Activity » Restrict the output to the lines below starting at the one that contains "Q_BLOCK = 128" and ending at the one that contains "n_pages = PAST_LEN // PAGE_SIZE", and restate them word for word, both ends included.

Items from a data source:
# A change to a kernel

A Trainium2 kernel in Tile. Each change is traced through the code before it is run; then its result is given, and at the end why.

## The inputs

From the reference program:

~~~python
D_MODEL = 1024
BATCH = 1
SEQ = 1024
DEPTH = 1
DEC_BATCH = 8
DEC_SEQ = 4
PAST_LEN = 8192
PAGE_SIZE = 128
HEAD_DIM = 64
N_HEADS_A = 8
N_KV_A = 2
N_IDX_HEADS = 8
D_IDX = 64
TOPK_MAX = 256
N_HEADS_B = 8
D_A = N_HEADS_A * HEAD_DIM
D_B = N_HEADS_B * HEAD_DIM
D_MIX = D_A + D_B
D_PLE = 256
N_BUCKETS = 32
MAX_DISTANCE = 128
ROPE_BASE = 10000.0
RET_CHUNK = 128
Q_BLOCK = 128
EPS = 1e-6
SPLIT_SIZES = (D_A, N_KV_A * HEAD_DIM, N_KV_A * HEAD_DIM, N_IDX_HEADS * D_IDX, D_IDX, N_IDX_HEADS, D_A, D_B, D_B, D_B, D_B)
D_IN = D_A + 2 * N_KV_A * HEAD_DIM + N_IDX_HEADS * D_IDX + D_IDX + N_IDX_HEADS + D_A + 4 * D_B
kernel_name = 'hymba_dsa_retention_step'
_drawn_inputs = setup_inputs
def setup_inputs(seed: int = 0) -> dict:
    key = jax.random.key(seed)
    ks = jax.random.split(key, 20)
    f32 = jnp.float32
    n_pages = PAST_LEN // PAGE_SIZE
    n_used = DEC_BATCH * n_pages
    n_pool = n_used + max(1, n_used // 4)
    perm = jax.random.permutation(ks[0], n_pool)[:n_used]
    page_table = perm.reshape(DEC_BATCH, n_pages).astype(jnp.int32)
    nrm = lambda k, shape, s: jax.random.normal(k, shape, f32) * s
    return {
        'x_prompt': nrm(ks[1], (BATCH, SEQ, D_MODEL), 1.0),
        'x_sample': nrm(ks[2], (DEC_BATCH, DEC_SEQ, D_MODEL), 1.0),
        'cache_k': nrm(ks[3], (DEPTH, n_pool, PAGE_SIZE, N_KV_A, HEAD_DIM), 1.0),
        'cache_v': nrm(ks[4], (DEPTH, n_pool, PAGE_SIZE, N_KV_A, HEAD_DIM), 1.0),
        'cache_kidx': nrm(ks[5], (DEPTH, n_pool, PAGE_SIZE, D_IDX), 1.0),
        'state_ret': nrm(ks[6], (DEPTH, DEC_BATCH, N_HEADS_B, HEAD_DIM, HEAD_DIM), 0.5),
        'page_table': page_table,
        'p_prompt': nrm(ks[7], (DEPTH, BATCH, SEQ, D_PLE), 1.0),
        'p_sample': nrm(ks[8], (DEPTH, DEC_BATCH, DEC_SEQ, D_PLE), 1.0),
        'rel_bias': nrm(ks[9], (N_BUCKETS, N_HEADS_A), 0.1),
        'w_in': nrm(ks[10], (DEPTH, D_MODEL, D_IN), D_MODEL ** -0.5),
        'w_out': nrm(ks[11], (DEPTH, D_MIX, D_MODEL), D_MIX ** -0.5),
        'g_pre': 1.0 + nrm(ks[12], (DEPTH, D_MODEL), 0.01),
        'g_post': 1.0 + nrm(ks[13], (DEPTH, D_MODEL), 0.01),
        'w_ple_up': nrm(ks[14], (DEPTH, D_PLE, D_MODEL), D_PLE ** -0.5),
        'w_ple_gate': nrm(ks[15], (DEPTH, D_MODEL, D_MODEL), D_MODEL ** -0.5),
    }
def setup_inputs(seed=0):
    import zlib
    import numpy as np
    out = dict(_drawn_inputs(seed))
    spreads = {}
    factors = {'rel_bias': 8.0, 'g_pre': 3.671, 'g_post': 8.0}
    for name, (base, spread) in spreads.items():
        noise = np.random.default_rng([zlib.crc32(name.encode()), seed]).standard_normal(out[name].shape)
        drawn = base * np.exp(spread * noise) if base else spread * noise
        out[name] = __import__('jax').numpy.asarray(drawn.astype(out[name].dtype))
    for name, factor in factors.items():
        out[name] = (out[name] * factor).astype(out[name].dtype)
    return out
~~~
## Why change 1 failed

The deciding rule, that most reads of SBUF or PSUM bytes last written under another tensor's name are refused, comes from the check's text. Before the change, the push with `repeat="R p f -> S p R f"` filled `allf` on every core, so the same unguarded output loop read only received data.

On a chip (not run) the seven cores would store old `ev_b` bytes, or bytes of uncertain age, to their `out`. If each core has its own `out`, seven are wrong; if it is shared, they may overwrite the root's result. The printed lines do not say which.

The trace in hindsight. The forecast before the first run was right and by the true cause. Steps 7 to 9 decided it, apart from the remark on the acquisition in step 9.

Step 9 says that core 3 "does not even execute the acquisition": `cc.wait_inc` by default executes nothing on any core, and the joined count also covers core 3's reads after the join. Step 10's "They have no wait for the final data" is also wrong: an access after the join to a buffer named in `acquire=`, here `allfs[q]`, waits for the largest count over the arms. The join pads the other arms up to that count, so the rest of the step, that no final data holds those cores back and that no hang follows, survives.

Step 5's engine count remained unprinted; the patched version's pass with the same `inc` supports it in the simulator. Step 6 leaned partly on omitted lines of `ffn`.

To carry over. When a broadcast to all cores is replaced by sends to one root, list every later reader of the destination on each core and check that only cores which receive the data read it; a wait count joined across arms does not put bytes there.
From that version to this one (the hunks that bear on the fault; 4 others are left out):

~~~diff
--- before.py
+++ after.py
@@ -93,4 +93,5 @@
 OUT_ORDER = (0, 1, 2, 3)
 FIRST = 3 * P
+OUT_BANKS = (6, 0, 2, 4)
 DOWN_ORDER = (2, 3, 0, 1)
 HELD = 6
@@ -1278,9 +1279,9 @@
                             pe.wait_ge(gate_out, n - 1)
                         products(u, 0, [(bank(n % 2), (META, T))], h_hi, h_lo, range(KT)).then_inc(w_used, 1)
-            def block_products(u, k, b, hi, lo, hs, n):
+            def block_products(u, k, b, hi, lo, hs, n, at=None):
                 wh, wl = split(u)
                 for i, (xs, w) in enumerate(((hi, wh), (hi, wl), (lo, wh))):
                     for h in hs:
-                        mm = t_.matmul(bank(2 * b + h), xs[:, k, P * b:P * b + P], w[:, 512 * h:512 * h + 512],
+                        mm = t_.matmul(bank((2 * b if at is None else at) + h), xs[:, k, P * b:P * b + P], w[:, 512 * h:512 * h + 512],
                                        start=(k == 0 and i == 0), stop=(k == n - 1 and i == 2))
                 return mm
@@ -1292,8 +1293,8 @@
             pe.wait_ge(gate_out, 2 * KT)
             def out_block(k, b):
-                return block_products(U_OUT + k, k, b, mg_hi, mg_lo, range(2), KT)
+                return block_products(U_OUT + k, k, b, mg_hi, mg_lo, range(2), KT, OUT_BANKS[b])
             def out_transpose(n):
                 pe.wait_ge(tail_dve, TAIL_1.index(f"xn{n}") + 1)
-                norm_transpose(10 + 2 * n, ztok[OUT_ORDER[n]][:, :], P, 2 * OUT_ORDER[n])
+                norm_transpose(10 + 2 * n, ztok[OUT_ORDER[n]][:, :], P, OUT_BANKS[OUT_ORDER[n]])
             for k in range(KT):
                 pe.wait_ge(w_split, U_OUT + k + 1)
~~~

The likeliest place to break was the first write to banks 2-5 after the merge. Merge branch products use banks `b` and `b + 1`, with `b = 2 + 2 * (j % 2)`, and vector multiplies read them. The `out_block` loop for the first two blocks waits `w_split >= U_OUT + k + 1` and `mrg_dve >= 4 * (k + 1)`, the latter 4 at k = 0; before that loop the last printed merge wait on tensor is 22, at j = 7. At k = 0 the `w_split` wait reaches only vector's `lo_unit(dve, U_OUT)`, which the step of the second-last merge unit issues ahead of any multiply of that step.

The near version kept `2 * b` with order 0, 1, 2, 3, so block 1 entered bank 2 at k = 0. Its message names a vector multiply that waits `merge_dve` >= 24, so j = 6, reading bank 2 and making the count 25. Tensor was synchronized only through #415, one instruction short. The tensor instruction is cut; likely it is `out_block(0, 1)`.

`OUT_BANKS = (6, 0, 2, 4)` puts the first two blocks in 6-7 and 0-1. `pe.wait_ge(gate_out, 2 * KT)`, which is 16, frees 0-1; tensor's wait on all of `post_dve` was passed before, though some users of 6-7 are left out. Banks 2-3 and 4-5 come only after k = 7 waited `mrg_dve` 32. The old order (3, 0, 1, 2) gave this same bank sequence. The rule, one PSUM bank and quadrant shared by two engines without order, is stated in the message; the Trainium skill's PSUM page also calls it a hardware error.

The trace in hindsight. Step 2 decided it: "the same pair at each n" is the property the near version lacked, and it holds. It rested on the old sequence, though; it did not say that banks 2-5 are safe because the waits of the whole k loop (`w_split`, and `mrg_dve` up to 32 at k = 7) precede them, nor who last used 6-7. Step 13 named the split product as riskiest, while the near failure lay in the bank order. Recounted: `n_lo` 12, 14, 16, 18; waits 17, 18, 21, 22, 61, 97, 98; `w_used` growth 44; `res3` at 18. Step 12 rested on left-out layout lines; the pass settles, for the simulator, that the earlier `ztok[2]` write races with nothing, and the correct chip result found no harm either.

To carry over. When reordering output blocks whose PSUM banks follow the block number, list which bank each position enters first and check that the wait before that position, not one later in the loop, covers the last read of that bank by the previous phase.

Answer below »
Q_BLOCK = 128
EPS = 1e-6
SPLIT_SIZES = (D_A, N_KV_A * HEAD_DIM, N_KV_A * HEAD_DIM, N_IDX_HEADS * D_IDX, D_IDX, N_IDX_HEADS, D_A, D_B, D_B, D_B, D_B)
D_IN = D_A + 2 * N_KV_A * HEAD_DIM + N_IDX_HEADS * D_IDX + D_IDX + N_IDX_HEADS + D_A + 4 * D_B
kernel_name = 'hymba_dsa_retention_step'
_drawn_inputs = setup_inputs
def setup_inputs(seed: int = 0) -> dict:
    key = jax.random.key(seed)
    ks = jax.random.split(key, 20)
    f32 = jnp.float32
    n_pages = PAST_LEN // PAGE_SIZE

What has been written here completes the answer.